##### Data excerpts #####

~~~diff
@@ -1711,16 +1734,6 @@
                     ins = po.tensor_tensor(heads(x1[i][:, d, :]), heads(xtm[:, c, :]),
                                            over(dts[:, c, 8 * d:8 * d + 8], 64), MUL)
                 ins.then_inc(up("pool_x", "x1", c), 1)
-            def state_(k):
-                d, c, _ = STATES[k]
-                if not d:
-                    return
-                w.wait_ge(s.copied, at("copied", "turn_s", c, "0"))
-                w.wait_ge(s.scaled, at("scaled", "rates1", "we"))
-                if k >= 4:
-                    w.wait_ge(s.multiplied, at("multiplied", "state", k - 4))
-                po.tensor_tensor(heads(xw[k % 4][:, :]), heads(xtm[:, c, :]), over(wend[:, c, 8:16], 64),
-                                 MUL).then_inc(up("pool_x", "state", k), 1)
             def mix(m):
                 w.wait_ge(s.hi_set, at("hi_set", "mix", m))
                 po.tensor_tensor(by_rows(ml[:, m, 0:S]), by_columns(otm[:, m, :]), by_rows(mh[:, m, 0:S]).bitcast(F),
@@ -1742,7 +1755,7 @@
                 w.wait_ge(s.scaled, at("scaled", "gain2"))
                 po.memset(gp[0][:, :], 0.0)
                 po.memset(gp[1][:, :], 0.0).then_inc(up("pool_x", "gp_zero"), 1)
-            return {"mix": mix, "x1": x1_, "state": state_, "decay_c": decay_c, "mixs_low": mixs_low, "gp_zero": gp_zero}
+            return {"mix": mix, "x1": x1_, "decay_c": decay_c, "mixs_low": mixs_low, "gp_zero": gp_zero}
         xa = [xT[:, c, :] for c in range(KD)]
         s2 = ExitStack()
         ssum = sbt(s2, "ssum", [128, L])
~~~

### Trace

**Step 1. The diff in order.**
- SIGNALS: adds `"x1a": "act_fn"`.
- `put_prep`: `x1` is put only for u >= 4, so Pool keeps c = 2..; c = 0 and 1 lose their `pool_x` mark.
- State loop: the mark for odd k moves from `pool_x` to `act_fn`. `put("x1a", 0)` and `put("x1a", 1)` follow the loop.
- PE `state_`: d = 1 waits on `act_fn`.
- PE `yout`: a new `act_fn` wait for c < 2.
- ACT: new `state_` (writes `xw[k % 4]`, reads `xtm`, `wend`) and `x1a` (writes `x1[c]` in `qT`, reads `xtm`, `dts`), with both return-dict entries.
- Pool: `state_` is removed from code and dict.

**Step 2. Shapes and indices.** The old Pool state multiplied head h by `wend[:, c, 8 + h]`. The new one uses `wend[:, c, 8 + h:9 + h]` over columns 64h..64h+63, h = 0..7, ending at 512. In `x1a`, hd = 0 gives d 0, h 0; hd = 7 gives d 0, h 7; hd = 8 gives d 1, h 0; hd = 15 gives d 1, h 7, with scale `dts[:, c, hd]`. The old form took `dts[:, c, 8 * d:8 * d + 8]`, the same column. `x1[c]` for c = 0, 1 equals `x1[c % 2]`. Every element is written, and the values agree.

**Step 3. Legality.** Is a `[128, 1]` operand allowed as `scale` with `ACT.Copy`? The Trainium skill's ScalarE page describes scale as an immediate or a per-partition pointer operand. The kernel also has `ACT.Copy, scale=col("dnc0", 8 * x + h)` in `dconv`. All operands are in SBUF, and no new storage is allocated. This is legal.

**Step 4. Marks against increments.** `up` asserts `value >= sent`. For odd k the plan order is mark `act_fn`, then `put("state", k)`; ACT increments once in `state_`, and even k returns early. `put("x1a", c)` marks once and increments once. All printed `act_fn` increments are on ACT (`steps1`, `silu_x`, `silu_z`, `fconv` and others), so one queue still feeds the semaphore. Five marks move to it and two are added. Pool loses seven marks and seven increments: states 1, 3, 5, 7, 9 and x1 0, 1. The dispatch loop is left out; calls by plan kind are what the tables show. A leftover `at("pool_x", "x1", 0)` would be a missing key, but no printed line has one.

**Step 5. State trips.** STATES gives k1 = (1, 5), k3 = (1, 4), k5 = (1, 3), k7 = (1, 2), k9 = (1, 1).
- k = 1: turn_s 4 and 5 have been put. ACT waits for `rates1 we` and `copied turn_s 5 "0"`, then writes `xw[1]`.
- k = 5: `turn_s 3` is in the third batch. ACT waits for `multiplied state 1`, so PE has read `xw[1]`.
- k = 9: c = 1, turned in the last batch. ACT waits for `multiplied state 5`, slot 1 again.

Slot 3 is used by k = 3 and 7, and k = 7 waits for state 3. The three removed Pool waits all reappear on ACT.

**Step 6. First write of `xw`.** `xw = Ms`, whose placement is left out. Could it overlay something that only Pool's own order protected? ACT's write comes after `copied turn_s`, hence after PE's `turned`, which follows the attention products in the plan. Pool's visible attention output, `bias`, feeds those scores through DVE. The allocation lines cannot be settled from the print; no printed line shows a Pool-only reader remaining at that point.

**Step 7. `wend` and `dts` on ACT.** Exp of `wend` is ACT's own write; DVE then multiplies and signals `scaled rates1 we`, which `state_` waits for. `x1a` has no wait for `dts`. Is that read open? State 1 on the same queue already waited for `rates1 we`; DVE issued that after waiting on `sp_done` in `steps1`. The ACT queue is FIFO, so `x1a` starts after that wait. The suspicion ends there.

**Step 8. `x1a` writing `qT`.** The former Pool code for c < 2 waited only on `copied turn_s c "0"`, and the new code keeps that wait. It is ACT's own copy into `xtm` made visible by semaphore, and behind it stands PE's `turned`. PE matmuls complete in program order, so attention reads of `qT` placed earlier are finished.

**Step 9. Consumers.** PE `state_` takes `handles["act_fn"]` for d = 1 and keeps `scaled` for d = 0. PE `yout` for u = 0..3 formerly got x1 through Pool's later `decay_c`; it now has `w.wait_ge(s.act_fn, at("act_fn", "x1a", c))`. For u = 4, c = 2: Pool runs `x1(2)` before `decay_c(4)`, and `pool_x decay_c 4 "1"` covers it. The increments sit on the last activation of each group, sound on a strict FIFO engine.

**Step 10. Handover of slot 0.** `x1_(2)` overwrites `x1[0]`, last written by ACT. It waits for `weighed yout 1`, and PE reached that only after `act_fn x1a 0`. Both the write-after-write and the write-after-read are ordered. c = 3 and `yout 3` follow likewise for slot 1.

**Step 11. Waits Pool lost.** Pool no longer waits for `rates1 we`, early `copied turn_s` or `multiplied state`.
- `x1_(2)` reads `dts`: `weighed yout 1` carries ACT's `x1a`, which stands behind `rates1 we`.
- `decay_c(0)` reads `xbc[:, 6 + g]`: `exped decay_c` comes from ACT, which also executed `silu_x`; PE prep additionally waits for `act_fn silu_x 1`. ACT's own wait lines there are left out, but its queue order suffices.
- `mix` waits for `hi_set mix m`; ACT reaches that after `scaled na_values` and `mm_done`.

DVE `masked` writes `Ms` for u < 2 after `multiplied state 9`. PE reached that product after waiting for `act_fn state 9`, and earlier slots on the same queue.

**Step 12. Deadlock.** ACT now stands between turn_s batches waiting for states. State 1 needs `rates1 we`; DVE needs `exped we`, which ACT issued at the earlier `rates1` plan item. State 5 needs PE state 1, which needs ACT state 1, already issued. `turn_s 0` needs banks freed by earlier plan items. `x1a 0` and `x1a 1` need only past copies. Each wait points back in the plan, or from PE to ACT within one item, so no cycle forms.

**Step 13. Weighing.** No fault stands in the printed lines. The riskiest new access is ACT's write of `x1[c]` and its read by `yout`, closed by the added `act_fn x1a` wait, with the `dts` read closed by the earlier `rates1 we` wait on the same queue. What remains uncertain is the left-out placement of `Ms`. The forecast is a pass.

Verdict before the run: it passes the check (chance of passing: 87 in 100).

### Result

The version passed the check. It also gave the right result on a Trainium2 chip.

#####
##### Data excerpts #####

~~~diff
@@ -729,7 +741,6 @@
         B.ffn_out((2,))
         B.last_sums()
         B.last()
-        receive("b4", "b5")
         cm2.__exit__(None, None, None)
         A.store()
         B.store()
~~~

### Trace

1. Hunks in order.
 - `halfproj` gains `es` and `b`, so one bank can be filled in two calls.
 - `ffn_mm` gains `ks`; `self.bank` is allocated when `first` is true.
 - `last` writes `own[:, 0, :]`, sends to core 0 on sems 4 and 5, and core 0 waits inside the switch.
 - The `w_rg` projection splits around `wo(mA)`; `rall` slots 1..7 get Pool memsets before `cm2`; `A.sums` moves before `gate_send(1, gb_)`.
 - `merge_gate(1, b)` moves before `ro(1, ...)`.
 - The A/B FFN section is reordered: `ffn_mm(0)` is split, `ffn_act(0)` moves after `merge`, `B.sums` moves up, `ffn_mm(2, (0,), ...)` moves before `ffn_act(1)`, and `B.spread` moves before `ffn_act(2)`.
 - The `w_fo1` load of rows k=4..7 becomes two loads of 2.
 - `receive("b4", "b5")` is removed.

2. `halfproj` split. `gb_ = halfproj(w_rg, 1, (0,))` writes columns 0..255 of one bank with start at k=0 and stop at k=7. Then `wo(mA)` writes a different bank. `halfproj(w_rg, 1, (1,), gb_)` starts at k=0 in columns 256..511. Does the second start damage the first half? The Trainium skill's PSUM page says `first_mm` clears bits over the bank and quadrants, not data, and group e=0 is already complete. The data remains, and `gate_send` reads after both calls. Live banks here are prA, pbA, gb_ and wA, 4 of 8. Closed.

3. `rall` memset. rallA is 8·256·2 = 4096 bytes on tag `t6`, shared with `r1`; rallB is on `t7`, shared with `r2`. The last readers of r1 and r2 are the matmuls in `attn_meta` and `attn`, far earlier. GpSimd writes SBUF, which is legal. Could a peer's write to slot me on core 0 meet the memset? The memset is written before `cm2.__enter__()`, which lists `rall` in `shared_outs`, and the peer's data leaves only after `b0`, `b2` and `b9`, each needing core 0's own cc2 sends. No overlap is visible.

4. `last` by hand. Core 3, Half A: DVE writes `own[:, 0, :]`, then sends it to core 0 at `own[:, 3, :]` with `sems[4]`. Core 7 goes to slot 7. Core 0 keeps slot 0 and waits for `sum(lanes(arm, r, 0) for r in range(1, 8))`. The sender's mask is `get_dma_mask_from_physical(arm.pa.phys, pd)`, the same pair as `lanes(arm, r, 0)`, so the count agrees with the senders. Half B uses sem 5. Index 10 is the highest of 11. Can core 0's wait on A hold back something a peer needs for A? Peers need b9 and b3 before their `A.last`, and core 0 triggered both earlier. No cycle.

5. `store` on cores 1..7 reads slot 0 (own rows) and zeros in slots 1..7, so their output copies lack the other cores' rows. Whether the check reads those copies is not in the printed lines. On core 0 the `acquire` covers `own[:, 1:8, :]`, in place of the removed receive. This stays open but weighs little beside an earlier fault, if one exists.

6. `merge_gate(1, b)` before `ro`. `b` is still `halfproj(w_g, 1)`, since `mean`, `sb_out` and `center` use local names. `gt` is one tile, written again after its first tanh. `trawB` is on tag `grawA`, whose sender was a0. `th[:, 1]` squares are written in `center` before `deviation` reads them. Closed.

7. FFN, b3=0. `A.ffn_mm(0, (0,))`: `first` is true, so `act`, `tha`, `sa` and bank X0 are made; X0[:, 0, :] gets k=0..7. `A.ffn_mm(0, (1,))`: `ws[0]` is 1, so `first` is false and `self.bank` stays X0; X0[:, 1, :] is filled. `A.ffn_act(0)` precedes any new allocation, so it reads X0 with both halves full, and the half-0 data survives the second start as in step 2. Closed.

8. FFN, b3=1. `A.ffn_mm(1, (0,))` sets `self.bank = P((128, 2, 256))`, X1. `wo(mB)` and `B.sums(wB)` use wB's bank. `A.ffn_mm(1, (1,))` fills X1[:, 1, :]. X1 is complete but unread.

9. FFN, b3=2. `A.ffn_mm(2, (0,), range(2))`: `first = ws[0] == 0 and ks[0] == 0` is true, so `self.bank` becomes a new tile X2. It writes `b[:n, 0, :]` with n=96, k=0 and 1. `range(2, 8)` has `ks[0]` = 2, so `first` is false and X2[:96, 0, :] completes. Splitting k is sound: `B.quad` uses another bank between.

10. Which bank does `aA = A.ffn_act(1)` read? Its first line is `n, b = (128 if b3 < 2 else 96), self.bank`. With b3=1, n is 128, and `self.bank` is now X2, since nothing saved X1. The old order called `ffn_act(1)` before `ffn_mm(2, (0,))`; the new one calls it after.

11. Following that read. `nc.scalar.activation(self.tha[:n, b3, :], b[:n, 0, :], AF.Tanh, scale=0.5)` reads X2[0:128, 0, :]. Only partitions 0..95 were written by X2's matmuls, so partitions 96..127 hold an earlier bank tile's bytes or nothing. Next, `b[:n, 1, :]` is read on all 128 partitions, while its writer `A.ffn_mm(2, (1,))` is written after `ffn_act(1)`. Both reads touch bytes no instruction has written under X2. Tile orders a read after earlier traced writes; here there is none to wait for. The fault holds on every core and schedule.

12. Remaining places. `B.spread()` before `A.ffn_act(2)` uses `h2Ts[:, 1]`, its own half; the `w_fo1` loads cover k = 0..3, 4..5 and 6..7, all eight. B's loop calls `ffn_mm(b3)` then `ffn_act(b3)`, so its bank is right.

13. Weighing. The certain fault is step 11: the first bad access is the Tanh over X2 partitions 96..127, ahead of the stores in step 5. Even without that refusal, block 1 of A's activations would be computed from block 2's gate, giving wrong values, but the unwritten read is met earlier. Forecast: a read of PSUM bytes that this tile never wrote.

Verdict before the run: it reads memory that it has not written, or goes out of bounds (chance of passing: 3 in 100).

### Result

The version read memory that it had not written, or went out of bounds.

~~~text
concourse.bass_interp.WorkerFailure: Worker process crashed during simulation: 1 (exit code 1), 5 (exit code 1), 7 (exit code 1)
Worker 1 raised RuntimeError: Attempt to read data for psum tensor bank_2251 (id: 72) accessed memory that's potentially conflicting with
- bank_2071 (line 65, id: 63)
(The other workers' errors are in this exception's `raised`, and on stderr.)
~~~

#####
##### Data excerpts #####

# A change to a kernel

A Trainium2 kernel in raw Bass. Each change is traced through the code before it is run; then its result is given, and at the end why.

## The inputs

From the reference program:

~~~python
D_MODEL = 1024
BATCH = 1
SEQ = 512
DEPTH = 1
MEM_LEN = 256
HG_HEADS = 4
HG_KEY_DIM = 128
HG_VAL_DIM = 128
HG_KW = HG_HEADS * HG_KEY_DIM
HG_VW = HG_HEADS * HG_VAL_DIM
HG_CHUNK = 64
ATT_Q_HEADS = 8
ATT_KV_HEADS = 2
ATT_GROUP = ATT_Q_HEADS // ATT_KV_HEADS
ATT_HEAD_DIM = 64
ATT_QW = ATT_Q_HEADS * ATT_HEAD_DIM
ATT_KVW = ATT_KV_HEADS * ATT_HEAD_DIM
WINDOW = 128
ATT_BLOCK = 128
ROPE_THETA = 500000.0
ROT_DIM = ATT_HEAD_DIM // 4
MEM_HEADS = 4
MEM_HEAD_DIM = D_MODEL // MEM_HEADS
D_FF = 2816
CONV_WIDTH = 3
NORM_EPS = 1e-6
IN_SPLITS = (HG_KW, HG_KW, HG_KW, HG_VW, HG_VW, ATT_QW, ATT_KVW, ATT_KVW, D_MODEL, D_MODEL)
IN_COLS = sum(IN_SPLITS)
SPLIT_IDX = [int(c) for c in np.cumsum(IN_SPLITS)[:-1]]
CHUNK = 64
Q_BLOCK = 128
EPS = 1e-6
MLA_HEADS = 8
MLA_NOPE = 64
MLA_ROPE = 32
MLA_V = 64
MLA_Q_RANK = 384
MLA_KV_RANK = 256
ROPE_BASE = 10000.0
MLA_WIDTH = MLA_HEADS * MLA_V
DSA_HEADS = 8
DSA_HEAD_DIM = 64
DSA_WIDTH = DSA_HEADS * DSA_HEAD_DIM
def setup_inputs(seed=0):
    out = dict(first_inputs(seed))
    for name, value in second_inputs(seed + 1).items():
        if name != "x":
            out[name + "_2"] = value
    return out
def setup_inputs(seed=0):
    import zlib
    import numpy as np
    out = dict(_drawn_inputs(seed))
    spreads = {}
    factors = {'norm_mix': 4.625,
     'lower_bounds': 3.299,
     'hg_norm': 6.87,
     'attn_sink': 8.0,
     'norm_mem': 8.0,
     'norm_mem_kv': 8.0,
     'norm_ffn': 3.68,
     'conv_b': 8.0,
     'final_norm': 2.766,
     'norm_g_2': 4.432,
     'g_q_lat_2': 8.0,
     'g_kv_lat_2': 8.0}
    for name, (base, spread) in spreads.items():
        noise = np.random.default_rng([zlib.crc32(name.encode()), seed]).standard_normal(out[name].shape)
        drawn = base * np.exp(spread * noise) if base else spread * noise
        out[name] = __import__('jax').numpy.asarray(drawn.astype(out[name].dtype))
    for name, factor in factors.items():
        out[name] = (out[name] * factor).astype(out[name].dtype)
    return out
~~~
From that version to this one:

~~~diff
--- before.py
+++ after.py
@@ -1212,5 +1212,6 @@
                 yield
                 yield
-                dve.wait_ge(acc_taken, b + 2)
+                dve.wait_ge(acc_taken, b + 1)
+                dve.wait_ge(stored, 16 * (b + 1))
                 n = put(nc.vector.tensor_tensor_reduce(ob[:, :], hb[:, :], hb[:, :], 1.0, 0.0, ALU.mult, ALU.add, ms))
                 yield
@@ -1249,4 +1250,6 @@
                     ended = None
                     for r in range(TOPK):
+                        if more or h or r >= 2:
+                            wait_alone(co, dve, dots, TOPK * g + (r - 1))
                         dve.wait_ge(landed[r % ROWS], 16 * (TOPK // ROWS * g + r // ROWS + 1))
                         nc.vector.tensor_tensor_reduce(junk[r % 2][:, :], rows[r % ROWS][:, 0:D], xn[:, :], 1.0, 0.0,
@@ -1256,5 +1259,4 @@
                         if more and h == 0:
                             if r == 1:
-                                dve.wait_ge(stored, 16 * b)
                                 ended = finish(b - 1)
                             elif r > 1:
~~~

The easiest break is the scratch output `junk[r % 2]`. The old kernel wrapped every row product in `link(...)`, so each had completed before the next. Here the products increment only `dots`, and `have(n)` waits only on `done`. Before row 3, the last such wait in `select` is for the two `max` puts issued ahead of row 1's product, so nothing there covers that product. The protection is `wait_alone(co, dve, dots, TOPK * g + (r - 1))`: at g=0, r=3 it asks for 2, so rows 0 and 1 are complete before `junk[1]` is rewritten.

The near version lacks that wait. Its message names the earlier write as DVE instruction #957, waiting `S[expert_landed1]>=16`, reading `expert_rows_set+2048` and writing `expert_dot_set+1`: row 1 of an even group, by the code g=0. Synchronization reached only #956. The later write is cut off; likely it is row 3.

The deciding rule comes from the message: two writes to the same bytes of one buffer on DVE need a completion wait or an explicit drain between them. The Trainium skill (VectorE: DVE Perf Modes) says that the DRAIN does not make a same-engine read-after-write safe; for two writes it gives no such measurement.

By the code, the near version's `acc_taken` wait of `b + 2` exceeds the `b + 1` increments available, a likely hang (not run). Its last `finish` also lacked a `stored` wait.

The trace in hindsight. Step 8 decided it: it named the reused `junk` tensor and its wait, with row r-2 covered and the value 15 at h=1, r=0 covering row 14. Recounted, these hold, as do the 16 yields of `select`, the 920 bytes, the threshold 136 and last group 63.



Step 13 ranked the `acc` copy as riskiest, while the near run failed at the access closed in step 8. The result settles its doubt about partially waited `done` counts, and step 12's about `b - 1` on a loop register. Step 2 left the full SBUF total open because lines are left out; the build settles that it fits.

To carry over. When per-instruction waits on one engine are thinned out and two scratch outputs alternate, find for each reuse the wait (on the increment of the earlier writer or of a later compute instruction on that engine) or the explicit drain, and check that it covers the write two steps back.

#####

### Exercise objective
Write out only the lines that run from the line containing "slots on the same queue." through the line containing "The version passed", both included, exactly as they appear above.

### Problem solution
DVE `masked` writes `Ms` for u < 2 after `multiplied state 9`. PE reached that product after waiting for `act_fn state 9`, and earlier slots on the same queue.

**Step 12. Deadlock.** ACT now stands between turn_s batches waiting for states. State 1 needs `rates1 we`; DVE needs `exped we`, which ACT issued at the earlier `rates1` plan item. State 5 needs PE state 1, which needs ACT state 1, already issued. `turn_s 0` needs banks freed by earlier plan items. `x1a 0` and `x1a 1` need only past copies. Each wait points back in the plan, or from PE to ACT within one item, so no cycle forms.

**Step 13. Weighing.** No fault stands in the printed lines. The riskiest new access is ACT's write of `x1[c]` and its read by `yout`, closed by the added `act_fn x1a` wait, with the `dts` read closed by the earlier `rates1 we` wait on the same queue. What remains uncertain is the left-out placement of `Ms`. The forecast is a pass.

Verdict before the run: it passes the check (chance of passing: 87 in 100).

### Result

The version passed the check. It also gave the right result on a Trainium2 chip.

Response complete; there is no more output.